Aim of the task :: Repeat all the records, precisely as given.

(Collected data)
□ □ □ □ □ □ □
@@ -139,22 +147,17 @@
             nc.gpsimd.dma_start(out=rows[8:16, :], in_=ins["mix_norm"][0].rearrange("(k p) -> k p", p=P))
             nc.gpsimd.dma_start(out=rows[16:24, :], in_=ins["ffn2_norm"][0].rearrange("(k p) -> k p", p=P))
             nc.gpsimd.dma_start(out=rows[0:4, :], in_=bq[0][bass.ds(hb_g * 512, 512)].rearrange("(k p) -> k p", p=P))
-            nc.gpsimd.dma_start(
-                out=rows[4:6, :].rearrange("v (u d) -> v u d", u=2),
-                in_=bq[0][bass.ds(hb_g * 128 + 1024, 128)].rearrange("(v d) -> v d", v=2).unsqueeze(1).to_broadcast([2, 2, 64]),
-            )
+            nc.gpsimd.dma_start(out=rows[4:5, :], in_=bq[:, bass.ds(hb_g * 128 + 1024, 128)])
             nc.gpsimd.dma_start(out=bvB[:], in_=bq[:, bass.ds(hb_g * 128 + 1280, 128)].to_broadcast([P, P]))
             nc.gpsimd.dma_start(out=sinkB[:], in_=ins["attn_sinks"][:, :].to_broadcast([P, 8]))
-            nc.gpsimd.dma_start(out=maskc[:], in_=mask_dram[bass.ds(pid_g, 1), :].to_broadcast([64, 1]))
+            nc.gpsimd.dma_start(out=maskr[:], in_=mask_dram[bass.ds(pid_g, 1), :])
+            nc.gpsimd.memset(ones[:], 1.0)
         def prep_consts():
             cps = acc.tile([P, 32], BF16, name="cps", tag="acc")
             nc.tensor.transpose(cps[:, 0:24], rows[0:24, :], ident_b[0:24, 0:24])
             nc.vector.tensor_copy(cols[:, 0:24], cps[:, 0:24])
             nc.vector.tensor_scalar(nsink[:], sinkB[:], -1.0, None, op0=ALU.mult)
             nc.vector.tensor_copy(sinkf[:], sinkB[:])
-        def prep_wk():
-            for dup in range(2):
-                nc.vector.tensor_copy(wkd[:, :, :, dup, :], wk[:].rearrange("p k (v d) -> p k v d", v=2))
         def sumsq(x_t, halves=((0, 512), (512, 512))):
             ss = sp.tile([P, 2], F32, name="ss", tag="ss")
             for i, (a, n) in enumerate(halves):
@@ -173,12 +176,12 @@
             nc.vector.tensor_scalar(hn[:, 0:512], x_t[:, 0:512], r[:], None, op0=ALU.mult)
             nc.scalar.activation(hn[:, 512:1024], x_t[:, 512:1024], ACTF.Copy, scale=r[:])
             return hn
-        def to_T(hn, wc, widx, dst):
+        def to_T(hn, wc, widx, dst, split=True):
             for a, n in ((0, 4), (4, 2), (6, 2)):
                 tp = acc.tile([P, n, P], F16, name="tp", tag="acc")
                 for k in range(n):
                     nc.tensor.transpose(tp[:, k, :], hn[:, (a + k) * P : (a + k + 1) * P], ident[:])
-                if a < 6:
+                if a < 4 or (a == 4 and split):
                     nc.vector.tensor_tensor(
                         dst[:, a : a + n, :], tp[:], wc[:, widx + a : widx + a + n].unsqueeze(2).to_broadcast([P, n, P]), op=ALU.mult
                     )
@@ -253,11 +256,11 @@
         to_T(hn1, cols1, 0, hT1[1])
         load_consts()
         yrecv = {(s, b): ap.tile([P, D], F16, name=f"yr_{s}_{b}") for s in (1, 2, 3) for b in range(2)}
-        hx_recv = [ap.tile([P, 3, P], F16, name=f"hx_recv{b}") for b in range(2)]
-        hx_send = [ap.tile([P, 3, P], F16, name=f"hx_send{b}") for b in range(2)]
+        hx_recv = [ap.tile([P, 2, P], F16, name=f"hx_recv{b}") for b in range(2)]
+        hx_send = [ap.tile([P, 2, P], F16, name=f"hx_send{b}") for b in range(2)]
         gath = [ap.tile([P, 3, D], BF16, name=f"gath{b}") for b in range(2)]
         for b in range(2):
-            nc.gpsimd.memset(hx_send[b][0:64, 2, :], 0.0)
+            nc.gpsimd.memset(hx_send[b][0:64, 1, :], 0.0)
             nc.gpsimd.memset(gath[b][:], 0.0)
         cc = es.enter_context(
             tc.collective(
□ □ □ □ □ □ □
Exercise result ::
@@ -139,22 +147,17 @@
             nc.gpsimd.dma_start(out=rows[8:16, :], in_=ins["mix_norm"][0].rearrange("(k p) -> k p", p=P))
             nc.gpsimd.dma_start(out=rows[16:24, :], in_=ins["ffn2_norm"][0].rearrange("(k p) -> k p", p=P))
             nc.gpsimd.dma_start(out=rows[0:4, :], in_=bq[0][bass.ds(hb_g * 512, 512)].rearrange("(k p) -> k p", p=P))
-            nc.gpsimd.dma_start(
-                out=rows[4:6, :].rearrange("v (u d) -> v u d", u=2),
-                in_=bq[0][bass.ds(hb_g * 128 + 1024, 128)].rearrange("(v d) -> v d", v=2).unsqueeze(1).to_broadcast([2, 2, 64]),
-            )
+            nc.gpsimd.dma_start(out=rows[4:5, :], in_=bq[:, bass.ds(hb_g * 128 + 1024, 128)])
             nc.gpsimd.dma_start(out=bvB[:], in_=bq[:, bass.ds(hb_g * 128 + 1280, 128)].to_broadcast([P, P]))
             nc.gpsimd.dma_start(out=sinkB[:], in_=ins["attn_sinks"][:, :].to_broadcast([P, 8]))
-            nc.gpsimd.dma_start(out=maskc[:], in_=mask_dram[bass.ds(pid_g, 1), :].to_broadcast([64, 1]))
+            nc.gpsimd.dma_start(out=maskr[:], in_=mask_dram[bass.ds(pid_g, 1), :])
+            nc.gpsimd.memset(ones[:], 1.0)
         def prep_consts():
             cps = acc.tile([P, 32], BF16, name="cps", tag="acc")
             nc.tensor.transpose(cps[:, 0:24], rows[0:24, :], ident_b[0:24, 0:24])
             nc.vector.tensor_copy(cols[:, 0:24], cps[:, 0:24])
             nc.vector.tensor_scalar(nsink[:], sinkB[:], -1.0, None, op0=ALU.mult)
             nc.vector.tensor_copy(sinkf[:], sinkB[:])
-        def prep_wk():
-            for dup in range(2):
-                nc.vector.tensor_copy(wkd[:, :, :, dup, :], wk[:].rearrange("p k (v d) -> p k v d", v=2))
         def sumsq(x_t, halves=((0, 512), (512, 512))):
             ss = sp.tile([P, 2], F32, name="ss", tag="ss")
             for i, (a, n) in enumerate(halves):
@@ -173,12 +176,12 @@
             nc.vector.tensor_scalar(hn[:, 0:512], x_t[:, 0:512], r[:], None, op0=ALU.mult)
             nc.scalar.activation(hn[:, 512:1024], x_t[:, 512:1024], ACTF.Copy, scale=r[:])
             return hn
-        def to_T(hn, wc, widx, dst):
+        def to_T(hn, wc, widx, dst, split=True):
             for a, n in ((0, 4), (4, 2), (6, 2)):
                 tp = acc.tile([P, n, P], F16, name="tp", tag="acc")
                 for k in range(n):
                     nc.tensor.transpose(tp[:, k, :], hn[:, (a + k) * P : (a + k + 1) * P], ident[:])
-                if a < 6:
+                if a < 4 or (a == 4 and split):
                     nc.vector.tensor_tensor(
                         dst[:, a : a + n, :], tp[:], wc[:, widx + a : widx + a + n].unsqueeze(2).to_broadcast([P, n, P]), op=ALU.mult
                     )
@@ -253,11 +256,11 @@
         to_T(hn1, cols1, 0, hT1[1])
         load_consts()
         yrecv = {(s, b): ap.tile([P, D], F16, name=f"yr_{s}_{b}") for s in (1, 2, 3) for b in range(2)}
-        hx_recv = [ap.tile([P, 3, P], F16, name=f"hx_recv{b}") for b in range(2)]
-        hx_send = [ap.tile([P, 3, P], F16, name=f"hx_send{b}") for b in range(2)]
+        hx_recv = [ap.tile([P, 2, P], F16, name=f"hx_recv{b}") for b in range(2)]
+        hx_send = [ap.tile([P, 2, P], F16, name=f"hx_send{b}") for b in range(2)]
         gath = [ap.tile([P, 3, D], BF16, name=f"gath{b}") for b in range(2)]
         for b in range(2):
-            nc.gpsimd.memset(hx_send[b][0:64, 2, :], 0.0)
+            nc.gpsimd.memset(hx_send[b][0:64, 1, :], 0.0)
             nc.gpsimd.memset(gath[b][:], 0.0)
         cc = es.enter_context(
             tc.collective(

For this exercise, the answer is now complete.